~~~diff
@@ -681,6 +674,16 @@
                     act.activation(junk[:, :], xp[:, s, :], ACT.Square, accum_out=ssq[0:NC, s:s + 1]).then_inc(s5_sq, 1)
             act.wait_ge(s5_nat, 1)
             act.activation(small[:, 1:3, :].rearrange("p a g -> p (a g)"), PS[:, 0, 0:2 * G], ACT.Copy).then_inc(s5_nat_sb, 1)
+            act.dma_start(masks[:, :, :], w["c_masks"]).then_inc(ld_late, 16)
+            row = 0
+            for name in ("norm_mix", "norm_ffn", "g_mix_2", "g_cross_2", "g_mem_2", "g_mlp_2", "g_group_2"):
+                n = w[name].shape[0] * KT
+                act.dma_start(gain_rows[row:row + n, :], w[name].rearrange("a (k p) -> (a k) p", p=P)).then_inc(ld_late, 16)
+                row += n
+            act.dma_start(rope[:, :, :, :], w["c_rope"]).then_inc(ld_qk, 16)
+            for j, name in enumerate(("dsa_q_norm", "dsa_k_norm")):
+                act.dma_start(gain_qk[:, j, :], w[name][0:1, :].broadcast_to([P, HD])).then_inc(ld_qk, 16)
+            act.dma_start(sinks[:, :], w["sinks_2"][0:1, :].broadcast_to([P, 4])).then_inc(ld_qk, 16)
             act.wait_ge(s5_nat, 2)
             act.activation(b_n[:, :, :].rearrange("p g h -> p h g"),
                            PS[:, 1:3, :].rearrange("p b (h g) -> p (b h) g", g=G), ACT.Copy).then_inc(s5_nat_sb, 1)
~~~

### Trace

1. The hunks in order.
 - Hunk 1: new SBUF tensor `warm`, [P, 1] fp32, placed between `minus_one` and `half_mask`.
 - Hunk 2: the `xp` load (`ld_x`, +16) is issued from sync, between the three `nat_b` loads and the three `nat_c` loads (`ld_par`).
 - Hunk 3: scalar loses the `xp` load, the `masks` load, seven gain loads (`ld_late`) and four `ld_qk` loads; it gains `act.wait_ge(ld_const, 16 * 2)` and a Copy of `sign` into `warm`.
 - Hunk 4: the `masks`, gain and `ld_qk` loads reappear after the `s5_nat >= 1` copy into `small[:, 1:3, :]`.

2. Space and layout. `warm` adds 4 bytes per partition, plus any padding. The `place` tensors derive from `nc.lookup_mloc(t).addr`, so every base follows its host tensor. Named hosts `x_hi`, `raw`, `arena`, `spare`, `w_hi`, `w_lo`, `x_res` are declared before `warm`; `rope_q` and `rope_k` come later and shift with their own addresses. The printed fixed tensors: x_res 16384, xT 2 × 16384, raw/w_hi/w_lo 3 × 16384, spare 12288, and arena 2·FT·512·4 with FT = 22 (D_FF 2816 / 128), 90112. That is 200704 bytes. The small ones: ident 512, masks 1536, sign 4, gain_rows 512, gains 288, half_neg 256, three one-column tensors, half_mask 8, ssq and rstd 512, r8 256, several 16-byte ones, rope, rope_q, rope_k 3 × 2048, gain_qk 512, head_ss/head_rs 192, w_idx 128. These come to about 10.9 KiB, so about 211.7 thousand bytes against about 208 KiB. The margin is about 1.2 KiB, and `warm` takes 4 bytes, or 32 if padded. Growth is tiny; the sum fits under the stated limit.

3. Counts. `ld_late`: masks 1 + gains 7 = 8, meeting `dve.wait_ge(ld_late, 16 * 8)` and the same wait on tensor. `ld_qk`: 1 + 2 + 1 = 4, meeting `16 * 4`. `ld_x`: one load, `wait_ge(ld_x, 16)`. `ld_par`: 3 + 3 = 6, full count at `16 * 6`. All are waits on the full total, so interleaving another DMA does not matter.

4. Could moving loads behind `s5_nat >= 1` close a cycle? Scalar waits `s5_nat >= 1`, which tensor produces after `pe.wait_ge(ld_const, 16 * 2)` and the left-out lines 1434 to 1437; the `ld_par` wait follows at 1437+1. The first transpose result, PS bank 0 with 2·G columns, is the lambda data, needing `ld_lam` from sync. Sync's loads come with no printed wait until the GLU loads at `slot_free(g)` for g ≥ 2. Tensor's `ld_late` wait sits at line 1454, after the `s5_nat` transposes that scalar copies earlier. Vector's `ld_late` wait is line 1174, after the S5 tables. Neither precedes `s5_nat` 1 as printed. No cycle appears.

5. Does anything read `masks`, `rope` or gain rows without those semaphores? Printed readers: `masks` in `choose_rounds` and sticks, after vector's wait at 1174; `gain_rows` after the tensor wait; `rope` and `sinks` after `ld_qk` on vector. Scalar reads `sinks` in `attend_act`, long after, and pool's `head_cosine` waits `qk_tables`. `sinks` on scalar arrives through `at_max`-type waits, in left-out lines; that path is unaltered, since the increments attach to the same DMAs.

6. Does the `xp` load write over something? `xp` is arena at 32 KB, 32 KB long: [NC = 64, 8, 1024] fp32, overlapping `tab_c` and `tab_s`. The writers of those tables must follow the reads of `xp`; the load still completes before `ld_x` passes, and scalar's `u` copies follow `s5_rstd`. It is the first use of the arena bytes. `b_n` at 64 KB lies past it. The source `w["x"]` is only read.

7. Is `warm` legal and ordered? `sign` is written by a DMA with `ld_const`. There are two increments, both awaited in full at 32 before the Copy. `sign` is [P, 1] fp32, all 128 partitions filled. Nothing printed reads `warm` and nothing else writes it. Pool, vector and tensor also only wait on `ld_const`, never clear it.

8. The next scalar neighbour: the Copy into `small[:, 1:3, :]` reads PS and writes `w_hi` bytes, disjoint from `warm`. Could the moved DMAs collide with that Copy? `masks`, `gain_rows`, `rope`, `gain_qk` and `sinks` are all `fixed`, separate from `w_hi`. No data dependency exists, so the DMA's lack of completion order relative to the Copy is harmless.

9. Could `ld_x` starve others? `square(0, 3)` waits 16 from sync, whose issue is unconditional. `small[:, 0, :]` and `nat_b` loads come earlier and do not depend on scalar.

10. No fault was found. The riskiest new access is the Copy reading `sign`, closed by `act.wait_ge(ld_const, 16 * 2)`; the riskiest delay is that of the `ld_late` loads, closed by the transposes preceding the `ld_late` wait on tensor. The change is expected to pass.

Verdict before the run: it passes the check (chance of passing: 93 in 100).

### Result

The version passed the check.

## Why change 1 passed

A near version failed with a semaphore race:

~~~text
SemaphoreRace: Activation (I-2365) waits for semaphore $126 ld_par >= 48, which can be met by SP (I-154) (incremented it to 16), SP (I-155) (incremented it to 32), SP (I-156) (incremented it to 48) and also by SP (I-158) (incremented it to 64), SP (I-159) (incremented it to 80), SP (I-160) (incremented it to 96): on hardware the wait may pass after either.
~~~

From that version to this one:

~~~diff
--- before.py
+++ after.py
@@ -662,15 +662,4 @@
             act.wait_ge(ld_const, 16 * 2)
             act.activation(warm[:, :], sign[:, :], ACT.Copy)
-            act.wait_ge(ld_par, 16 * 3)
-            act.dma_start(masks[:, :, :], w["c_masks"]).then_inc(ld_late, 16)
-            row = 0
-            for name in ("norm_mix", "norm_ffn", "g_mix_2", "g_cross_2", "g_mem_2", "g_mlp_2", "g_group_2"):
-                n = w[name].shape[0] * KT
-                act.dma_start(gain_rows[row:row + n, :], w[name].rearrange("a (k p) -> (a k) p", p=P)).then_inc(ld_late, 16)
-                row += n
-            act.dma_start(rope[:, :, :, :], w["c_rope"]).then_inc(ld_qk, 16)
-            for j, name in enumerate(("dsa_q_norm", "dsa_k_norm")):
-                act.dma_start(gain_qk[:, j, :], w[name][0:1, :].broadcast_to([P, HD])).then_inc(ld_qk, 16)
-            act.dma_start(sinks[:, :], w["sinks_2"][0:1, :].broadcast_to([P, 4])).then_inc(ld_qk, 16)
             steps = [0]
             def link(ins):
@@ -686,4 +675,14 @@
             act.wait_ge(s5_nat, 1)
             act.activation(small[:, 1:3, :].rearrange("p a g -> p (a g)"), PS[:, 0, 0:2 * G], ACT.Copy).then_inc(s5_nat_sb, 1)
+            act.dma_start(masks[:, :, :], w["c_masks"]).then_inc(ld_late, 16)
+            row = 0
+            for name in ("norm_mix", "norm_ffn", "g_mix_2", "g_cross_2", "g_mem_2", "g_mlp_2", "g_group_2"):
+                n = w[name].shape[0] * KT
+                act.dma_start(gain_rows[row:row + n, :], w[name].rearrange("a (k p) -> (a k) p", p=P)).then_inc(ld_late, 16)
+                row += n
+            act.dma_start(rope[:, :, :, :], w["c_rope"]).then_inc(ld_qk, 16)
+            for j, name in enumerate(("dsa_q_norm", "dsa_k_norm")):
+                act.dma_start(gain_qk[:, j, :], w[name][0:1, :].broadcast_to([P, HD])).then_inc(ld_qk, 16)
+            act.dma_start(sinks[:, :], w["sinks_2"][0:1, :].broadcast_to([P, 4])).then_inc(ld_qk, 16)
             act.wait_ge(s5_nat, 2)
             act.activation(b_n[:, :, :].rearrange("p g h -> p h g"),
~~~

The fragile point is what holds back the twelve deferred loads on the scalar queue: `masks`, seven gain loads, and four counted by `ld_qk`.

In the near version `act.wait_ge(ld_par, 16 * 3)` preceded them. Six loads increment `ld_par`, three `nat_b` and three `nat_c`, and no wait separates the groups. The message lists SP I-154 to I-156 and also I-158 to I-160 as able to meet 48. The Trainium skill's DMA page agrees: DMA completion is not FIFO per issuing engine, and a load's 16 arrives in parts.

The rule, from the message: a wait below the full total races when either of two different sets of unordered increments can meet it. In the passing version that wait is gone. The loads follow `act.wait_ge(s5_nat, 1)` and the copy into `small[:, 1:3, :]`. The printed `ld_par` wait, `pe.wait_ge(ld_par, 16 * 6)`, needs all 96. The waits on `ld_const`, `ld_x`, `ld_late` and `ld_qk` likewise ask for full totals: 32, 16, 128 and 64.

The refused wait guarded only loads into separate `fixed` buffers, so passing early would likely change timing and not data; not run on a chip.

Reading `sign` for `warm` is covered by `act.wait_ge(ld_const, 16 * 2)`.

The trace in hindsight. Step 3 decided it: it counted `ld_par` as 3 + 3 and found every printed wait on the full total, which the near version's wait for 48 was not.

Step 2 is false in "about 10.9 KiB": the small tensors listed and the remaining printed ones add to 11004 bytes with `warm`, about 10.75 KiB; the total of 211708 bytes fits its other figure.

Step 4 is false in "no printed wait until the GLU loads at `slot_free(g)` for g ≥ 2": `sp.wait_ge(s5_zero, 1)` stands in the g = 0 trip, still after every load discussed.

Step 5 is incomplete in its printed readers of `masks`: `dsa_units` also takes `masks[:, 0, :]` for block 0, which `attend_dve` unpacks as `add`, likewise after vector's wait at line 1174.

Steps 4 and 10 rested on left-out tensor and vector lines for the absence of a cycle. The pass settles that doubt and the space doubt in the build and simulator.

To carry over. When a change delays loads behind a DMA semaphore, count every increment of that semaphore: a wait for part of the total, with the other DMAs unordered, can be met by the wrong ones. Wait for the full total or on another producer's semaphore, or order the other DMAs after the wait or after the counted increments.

GOAL OF THE EXERCISE.
Restate word for word the entries above, starting at the line with "1. The hunks in order." and ending at the line with "2. Space and", inclusive, and no others.

ANSWER AREA.
1. The hunks in order.
 - Hunk 1: new SBUF tensor `warm`, [P, 1] fp32, placed between `minus_one` and `half_mask`.
 - Hunk 2: the `xp` load (`ld_x`, +16) is issued from sync, between the three `nat_b` loads and the three `nat_c` loads (`ld_par`).
 - Hunk 3: scalar loses the `xp` load, the `masks` load, seven gain loads (`ld_late`) and four `ld_qk` loads; it gains `act.wait_ge(ld_const, 16 * 2)` and a Copy of `sign` into `warm`.
 - Hunk 4: the `masks`, gain and `ld_qk` loads reappear after the `s5_nat >= 1` copy into `small[:, 1:3, :]`.

2. Space and layout. `warm` adds 4 bytes per partition, plus any padding. The `place` tensors derive from `nc.lookup_mloc(t).addr`, so every base follows its host tensor. Named hosts `x_hi`, `raw`, `arena`, `spare`, `w_hi`, `w_lo`, `x_res` are declared before `warm`; `rope_q` and `rope_k` come later and shift with their own addresses. The printed fixed tensors: x_res 16384, xT 2 × 16384, raw/w_hi/w_lo 3 × 16384, spare 12288, and arena 2·FT·512·4 with FT = 22 (D_FF 2816 / 128), 90112. That is 200704 bytes. The small ones: ident 512, masks 1536, sign 4, gain_rows 512, gains 288, half_neg 256, three one-column tensors, half_mask 8, ssq and rstd 512, r8 256, several 16-byte ones, rope, rope_q, rope_k 3 × 2048, gain_qk 512, head_ss/head_rs 192, w_idx 128. These come to about 10.9 KiB, so about 211.7 thousand bytes against about 208 KiB. The margin is about 1.2 KiB, and `warm` takes 4 bytes, or 32 if padded. Growth is tiny; the sum fits under the stated limit.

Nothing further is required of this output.